WHAT IS NEEDED:
Where does the word "product" appear in the data? Copy every line that holds it.

(Collected data)
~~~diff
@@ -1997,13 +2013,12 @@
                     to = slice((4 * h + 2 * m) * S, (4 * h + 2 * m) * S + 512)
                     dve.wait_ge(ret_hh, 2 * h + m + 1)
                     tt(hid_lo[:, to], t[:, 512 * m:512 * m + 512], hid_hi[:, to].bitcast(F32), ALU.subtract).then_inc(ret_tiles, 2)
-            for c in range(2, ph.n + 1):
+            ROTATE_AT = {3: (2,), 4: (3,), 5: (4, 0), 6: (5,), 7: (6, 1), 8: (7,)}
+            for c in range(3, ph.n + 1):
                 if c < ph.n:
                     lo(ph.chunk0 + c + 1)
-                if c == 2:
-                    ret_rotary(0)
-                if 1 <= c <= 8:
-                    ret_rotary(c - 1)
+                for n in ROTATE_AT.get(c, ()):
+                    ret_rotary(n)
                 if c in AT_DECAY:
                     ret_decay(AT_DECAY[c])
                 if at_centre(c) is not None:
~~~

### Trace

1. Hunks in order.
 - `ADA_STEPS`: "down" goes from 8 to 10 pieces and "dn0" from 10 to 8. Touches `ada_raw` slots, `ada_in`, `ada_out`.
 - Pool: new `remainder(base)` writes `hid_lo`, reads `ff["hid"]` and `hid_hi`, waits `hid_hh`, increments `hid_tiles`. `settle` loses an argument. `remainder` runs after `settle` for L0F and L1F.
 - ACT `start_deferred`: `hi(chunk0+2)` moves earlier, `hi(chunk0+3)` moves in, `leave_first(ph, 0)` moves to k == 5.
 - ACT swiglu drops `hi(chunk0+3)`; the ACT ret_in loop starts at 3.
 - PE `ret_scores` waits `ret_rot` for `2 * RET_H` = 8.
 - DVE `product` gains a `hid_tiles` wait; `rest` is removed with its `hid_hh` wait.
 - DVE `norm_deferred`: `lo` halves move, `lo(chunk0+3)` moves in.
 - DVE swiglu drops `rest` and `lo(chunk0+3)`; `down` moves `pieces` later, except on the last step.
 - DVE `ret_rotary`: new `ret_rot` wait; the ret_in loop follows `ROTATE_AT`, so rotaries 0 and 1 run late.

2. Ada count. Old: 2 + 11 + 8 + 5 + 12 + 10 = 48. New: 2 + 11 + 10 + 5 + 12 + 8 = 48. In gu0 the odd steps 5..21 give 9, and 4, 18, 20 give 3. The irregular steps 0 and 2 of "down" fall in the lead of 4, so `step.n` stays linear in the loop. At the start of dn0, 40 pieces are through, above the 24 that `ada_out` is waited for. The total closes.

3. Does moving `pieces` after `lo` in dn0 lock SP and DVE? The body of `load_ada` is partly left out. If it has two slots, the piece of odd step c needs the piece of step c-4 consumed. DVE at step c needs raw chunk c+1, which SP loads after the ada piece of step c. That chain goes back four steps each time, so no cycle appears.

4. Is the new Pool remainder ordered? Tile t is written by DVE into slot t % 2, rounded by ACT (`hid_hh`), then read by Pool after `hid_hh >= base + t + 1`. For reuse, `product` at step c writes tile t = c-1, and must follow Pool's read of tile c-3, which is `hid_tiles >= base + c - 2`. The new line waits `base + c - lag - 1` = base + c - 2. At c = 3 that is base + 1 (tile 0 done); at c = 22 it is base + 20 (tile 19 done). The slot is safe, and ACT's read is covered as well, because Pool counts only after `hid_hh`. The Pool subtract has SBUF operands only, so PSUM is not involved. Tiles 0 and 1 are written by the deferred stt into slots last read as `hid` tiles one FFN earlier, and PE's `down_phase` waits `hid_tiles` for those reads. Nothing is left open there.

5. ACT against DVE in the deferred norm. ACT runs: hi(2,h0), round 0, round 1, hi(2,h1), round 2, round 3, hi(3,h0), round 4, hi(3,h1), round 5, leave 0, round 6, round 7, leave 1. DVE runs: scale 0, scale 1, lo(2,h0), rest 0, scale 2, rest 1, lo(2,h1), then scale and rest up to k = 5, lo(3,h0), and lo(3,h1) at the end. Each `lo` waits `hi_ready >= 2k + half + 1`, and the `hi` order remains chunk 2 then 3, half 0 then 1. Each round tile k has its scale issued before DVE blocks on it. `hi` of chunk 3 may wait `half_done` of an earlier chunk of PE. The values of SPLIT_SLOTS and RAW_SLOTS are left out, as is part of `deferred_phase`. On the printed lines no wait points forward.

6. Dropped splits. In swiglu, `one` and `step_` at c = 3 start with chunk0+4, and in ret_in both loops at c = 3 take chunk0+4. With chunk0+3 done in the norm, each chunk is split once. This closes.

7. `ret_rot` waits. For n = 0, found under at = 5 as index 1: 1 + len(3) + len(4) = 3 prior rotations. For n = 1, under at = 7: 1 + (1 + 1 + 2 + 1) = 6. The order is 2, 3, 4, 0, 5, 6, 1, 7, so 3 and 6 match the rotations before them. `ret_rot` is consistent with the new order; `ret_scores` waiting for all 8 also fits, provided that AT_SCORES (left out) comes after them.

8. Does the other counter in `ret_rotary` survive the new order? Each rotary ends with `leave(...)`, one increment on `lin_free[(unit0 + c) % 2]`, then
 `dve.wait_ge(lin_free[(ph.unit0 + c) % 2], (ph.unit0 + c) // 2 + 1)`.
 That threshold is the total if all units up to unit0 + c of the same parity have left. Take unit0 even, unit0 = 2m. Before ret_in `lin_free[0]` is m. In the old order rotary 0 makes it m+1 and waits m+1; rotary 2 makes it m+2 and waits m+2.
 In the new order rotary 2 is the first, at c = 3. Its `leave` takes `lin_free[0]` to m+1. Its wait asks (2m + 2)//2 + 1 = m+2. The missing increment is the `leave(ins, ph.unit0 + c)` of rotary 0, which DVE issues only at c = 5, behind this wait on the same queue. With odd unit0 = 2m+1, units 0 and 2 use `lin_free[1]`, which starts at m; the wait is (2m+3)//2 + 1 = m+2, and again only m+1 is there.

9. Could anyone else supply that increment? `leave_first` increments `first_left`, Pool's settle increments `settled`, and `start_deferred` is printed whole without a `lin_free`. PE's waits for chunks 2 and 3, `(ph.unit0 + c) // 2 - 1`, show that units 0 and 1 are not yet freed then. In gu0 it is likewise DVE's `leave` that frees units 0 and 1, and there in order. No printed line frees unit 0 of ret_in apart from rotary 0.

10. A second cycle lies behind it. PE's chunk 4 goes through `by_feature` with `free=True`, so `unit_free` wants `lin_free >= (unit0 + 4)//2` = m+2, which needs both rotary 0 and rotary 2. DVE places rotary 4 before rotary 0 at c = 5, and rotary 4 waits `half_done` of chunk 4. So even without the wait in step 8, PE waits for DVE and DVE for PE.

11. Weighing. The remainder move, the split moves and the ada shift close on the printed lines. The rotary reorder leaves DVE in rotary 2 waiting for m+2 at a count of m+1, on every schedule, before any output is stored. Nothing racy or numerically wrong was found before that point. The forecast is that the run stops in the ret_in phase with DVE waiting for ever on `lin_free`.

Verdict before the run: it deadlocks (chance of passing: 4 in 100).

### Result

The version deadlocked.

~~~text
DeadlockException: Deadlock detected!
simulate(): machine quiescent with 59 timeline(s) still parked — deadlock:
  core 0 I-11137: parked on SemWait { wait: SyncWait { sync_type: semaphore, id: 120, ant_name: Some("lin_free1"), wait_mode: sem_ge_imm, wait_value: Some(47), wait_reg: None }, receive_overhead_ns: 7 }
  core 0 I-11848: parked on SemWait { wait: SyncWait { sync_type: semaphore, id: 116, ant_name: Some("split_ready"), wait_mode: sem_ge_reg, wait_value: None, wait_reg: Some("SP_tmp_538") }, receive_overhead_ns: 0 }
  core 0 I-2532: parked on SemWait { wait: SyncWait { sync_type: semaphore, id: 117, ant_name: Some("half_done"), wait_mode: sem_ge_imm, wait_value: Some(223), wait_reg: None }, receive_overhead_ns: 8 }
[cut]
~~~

PROBLEM SOLUTION:
 - DVE `product` gains a `hid_tiles` wait; `rest` is removed with its `hid_hh` wait.
4. Is the new Pool remainder ordered? Tile t is written by DVE into slot t % 2, rounded by ACT (`hid_hh`), then read by Pool after `hid_hh >= base + t + 1`. For reuse, `product` at step c writes tile t = c-1, and must follow Pool's read of tile c-3, which is `hid_tiles >= base + c - 2`. The new line waits `base + c - lag - 1` = base + c - 2. At c = 3 that is base + 1 (tile 0 done); at c = 22 it is base + 20 (tile 19 done). The slot is safe, and ACT's read is covered as well, because Pool counts only after `hid_hh`. The Pool subtract has SBUF operands only, so PSUM is not involved. Tiles 0 and 1 are written by the deferred stt into slots last read as `hid` tiles one FFN earlier, and PE's `down_phase` waits `hid_tiles` for those reads. Nothing is left open there.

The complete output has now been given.